• PROBLEM DETAILS:
Print all entries below exactly as they appear.

• GIVEN ENTRIES:
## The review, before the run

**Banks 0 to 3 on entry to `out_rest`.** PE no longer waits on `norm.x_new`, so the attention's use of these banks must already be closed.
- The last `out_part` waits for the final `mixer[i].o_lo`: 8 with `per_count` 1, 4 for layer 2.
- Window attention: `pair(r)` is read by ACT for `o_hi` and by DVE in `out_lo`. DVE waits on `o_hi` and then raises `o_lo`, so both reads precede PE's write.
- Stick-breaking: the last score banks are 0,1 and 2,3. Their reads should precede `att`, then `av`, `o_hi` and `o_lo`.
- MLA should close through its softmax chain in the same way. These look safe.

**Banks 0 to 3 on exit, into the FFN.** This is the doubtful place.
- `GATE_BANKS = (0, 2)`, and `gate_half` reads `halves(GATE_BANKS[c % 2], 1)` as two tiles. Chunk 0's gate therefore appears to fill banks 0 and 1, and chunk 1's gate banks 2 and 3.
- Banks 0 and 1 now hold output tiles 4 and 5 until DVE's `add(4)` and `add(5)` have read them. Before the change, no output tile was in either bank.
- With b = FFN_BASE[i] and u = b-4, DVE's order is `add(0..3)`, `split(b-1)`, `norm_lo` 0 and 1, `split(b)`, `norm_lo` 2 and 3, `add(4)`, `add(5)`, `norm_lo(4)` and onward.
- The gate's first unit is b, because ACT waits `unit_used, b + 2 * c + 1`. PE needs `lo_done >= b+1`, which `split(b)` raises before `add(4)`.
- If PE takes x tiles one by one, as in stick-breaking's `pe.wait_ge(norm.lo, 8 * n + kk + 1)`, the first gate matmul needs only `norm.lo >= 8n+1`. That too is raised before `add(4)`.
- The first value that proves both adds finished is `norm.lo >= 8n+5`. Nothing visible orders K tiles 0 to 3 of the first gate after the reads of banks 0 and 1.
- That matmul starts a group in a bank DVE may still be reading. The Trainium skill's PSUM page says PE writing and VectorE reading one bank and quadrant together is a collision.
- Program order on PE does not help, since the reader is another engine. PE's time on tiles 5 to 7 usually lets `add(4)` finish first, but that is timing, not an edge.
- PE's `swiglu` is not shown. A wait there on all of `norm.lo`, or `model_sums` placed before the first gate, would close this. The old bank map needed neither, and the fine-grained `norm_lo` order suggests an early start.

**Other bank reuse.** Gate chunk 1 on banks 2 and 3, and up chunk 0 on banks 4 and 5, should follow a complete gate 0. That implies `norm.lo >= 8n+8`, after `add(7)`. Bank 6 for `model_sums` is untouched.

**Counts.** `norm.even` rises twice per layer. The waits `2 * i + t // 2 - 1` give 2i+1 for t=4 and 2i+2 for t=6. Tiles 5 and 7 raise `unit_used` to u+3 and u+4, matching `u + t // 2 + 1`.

• FINAL ANSWER:
## The review, before the run

**Banks 0 to 3 on entry to `out_rest`.** PE no longer waits on `norm.x_new`, so the attention's use of these banks must already be closed.
- The last `out_part` waits for the final `mixer[i].o_lo`: 8 with `per_count` 1, 4 for layer 2.
- Window attention: `pair(r)` is read by ACT for `o_hi` and by DVE in `out_lo`. DVE waits on `o_hi` and then raises `o_lo`, so both reads precede PE's write.
- Stick-breaking: the last score banks are 0,1 and 2,3. Their reads should precede `att`, then `av`, `o_hi` and `o_lo`.
- MLA should close through its softmax chain in the same way. These look safe.

**Banks 0 to 3 on exit, into the FFN.** This is the doubtful place.
- `GATE_BANKS = (0, 2)`, and `gate_half` reads `halves(GATE_BANKS[c % 2], 1)` as two tiles. Chunk 0's gate therefore appears to fill banks 0 and 1, and chunk 1's gate banks 2 and 3.
- Banks 0 and 1 now hold output tiles 4 and 5 until DVE's `add(4)` and `add(5)` have read them. Before the change, no output tile was in either bank.
- With b = FFN_BASE[i] and u = b-4, DVE's order is `add(0..3)`, `split(b-1)`, `norm_lo` 0 and 1, `split(b)`, `norm_lo` 2 and 3, `add(4)`, `add(5)`, `norm_lo(4)` and onward.
- The gate's first unit is b, because ACT waits `unit_used, b + 2 * c + 1`. PE needs `lo_done >= b+1`, which `split(b)` raises before `add(4)`.
- If PE takes x tiles one by one, as in stick-breaking's `pe.wait_ge(norm.lo, 8 * n + kk + 1)`, the first gate matmul needs only `norm.lo >= 8n+1`. That too is raised before `add(4)`.
- The first value that proves both adds finished is `norm.lo >= 8n+5`. Nothing visible orders K tiles 0 to 3 of the first gate after the reads of banks 0 and 1.
- That matmul starts a group in a bank DVE may still be reading. The Trainium skill's PSUM page says PE writing and VectorE reading one bank and quadrant together is a collision.
- Program order on PE does not help, since the reader is another engine. PE's time on tiles 5 to 7 usually lets `add(4)` finish first, but that is timing, not an edge.
- PE's `swiglu` is not shown. A wait there on all of `norm.lo`, or `model_sums` placed before the first gate, would close this. The old bank map needed neither, and the fine-grained `norm_lo` order suggests an early start.

**Other bank reuse.** Gate chunk 1 on banks 2 and 3, and up chunk 0 on banks 4 and 5, should follow a complete gate 0. That implies `norm.lo >= 8n+8`, after `add(7)`. Bank 6 for `model_sums` is untouched.

**Counts.** `norm.even` rises twice per layer. The waits `2 * i + t // 2 - 1` give 2i+1 for t=4 and 2i+2 for t=6. Tiles 5 and 7 raise `unit_used` to u+3 and u+4, matching `u + t // 2 + 1`.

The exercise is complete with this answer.